● **Work required**: Which of the lines below mention the word "ones"? Pull each one out.

● **Source material**:
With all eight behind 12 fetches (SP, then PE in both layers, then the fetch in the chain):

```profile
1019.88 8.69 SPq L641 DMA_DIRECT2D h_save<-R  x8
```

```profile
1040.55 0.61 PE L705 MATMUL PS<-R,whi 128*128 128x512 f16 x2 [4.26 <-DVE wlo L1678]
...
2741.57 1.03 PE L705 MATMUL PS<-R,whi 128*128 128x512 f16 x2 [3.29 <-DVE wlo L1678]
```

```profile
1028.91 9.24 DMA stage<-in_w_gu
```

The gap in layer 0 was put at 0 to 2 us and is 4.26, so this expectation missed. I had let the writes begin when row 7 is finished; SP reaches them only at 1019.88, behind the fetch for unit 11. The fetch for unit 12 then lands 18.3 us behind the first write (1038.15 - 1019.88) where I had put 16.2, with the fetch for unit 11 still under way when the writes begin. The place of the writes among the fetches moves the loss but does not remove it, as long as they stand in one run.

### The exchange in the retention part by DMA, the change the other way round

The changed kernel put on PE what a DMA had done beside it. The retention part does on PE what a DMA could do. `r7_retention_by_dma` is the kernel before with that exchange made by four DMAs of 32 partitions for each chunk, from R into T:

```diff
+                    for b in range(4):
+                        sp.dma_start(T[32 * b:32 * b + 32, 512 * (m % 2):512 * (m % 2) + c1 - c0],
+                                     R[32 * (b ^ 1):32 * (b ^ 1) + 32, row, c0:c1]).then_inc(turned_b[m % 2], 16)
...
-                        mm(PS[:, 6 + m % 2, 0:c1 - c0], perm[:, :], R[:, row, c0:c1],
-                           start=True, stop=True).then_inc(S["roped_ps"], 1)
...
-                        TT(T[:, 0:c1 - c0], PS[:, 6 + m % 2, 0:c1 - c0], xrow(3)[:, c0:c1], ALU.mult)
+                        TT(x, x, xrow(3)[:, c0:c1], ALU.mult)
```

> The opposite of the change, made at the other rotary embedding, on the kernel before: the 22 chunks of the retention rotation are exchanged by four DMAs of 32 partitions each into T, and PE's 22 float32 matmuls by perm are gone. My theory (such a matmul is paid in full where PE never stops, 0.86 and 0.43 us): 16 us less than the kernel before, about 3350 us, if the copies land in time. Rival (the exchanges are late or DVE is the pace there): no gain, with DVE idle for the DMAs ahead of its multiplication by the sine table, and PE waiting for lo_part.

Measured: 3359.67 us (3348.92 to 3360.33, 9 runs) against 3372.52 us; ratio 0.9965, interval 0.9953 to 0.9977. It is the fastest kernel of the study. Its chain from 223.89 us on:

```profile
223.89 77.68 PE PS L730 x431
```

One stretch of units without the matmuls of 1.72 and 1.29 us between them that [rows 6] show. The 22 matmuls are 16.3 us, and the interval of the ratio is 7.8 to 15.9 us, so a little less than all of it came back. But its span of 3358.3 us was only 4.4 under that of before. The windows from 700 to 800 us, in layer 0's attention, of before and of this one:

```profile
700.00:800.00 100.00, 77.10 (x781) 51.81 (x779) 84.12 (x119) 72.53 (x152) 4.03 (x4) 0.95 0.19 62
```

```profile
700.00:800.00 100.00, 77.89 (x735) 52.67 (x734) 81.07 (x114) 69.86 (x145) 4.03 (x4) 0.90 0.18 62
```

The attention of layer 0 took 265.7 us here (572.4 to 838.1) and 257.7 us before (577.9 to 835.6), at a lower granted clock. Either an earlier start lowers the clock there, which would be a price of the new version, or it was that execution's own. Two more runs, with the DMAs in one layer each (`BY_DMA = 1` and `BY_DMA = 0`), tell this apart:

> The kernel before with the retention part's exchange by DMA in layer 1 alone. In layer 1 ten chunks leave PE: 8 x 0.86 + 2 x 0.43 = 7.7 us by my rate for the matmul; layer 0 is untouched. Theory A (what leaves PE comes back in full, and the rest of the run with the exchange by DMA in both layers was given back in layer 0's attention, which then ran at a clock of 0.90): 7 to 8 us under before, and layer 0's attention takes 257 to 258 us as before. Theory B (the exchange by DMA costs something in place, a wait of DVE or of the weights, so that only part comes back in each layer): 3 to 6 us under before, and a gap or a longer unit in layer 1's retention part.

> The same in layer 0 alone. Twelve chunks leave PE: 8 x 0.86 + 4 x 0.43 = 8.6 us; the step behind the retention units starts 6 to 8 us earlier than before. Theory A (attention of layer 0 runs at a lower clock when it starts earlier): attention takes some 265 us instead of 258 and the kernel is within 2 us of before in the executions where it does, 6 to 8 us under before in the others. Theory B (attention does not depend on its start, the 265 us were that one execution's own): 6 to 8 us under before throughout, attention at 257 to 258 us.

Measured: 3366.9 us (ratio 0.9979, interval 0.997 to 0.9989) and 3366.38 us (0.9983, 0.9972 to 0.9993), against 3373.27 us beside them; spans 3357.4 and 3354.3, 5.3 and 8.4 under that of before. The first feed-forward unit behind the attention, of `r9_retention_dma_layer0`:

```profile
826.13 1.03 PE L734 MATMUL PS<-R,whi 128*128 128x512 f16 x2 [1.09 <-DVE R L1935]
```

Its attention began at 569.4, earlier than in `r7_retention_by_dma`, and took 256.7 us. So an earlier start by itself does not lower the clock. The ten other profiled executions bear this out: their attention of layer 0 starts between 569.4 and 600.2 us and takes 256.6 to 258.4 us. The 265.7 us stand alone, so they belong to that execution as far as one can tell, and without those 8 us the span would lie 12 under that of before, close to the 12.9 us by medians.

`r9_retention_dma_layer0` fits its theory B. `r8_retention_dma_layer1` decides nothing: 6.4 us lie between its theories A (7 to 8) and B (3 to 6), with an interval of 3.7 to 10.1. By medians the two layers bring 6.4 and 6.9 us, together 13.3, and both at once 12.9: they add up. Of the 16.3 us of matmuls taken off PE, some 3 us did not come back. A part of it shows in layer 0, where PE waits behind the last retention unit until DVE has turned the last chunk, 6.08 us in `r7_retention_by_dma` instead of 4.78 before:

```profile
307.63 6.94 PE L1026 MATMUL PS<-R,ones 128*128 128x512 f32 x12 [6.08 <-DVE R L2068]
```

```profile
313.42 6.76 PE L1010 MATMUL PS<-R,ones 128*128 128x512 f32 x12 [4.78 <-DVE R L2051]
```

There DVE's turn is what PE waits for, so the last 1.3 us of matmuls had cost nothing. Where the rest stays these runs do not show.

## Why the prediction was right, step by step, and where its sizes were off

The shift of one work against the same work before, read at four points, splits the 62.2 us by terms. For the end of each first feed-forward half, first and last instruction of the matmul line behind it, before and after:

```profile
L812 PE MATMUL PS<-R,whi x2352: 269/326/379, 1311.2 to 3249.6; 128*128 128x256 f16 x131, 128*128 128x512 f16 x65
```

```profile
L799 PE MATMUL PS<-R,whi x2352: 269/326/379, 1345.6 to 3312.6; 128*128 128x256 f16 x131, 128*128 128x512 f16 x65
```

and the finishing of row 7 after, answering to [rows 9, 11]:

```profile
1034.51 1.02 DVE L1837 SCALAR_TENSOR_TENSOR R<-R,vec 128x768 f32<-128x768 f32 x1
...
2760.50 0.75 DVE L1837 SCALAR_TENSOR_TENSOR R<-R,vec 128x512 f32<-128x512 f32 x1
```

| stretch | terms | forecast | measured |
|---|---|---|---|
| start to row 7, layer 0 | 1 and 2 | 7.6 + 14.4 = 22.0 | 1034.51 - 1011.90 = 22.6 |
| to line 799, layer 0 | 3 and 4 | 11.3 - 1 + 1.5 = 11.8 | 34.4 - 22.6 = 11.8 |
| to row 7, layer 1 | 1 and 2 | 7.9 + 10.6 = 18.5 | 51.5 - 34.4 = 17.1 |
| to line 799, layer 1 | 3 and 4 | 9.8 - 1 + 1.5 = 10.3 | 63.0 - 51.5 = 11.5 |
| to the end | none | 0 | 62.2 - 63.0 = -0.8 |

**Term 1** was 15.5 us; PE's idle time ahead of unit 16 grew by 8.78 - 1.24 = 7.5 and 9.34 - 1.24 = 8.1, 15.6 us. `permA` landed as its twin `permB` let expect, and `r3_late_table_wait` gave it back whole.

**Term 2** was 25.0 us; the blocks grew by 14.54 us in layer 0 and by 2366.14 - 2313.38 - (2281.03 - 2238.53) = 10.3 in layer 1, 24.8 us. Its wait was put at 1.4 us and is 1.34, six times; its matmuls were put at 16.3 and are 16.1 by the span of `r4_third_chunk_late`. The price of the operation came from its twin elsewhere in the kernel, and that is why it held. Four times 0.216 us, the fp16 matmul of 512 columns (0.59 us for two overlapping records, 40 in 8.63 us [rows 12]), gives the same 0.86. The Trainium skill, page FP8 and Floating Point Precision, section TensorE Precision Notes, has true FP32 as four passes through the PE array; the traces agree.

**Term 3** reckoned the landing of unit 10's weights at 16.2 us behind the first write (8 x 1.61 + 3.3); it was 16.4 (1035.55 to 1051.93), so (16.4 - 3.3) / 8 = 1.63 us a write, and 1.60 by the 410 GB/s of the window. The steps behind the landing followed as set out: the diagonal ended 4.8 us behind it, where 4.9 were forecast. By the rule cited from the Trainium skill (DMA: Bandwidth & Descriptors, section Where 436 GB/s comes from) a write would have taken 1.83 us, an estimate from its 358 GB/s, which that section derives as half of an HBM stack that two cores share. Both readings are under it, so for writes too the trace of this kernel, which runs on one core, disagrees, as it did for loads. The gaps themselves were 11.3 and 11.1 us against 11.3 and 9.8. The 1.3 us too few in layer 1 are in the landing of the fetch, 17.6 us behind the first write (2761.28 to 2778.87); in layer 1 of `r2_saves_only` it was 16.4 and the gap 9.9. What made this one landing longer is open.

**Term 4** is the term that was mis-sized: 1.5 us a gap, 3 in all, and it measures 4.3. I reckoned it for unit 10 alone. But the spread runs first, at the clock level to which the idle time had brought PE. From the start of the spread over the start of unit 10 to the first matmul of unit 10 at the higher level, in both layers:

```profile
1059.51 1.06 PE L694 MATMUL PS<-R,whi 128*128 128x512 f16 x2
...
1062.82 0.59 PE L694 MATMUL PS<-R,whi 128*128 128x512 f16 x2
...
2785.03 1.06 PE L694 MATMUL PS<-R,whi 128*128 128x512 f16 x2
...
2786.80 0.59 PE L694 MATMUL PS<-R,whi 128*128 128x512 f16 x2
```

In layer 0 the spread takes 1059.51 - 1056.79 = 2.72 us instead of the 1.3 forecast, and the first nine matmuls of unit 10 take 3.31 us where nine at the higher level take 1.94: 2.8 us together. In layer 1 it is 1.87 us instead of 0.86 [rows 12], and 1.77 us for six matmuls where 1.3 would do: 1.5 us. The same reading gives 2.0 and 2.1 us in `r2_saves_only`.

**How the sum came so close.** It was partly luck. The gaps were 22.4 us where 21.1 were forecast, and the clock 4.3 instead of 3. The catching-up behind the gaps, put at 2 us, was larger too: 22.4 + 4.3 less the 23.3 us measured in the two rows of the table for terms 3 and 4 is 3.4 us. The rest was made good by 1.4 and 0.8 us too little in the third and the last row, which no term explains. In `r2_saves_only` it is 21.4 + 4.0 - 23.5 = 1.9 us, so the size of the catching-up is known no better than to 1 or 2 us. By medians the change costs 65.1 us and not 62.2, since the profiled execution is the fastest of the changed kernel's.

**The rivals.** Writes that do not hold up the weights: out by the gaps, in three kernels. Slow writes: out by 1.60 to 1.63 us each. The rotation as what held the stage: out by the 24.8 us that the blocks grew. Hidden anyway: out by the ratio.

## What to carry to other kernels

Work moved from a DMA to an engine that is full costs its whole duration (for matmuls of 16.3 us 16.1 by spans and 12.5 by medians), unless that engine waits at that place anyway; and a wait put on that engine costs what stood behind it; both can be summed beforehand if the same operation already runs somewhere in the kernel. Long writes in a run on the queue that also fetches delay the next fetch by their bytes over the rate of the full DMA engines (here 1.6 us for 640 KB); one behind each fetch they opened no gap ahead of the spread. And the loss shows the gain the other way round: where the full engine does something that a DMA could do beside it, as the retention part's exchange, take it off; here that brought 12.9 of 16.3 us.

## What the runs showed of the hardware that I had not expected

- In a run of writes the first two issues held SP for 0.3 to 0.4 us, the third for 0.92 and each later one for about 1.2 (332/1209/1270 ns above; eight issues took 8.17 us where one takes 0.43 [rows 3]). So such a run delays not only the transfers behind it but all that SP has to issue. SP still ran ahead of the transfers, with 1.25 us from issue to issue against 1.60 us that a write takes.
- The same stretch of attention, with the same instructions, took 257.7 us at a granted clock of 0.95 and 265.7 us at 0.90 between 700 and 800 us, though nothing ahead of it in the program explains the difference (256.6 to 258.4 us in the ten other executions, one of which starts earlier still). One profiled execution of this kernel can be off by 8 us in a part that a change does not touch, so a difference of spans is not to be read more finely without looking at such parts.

● **Output**:
307.63 6.94 PE L1026 MATMUL PS<-R,ones 128*128 128x512 f32 x12 [6.08 <-DVE R L2068]
313.42 6.76 PE L1010 MATMUL PS<-R,ones 128*128 128x512 f32 x12 [4.78 <-DVE R L2051]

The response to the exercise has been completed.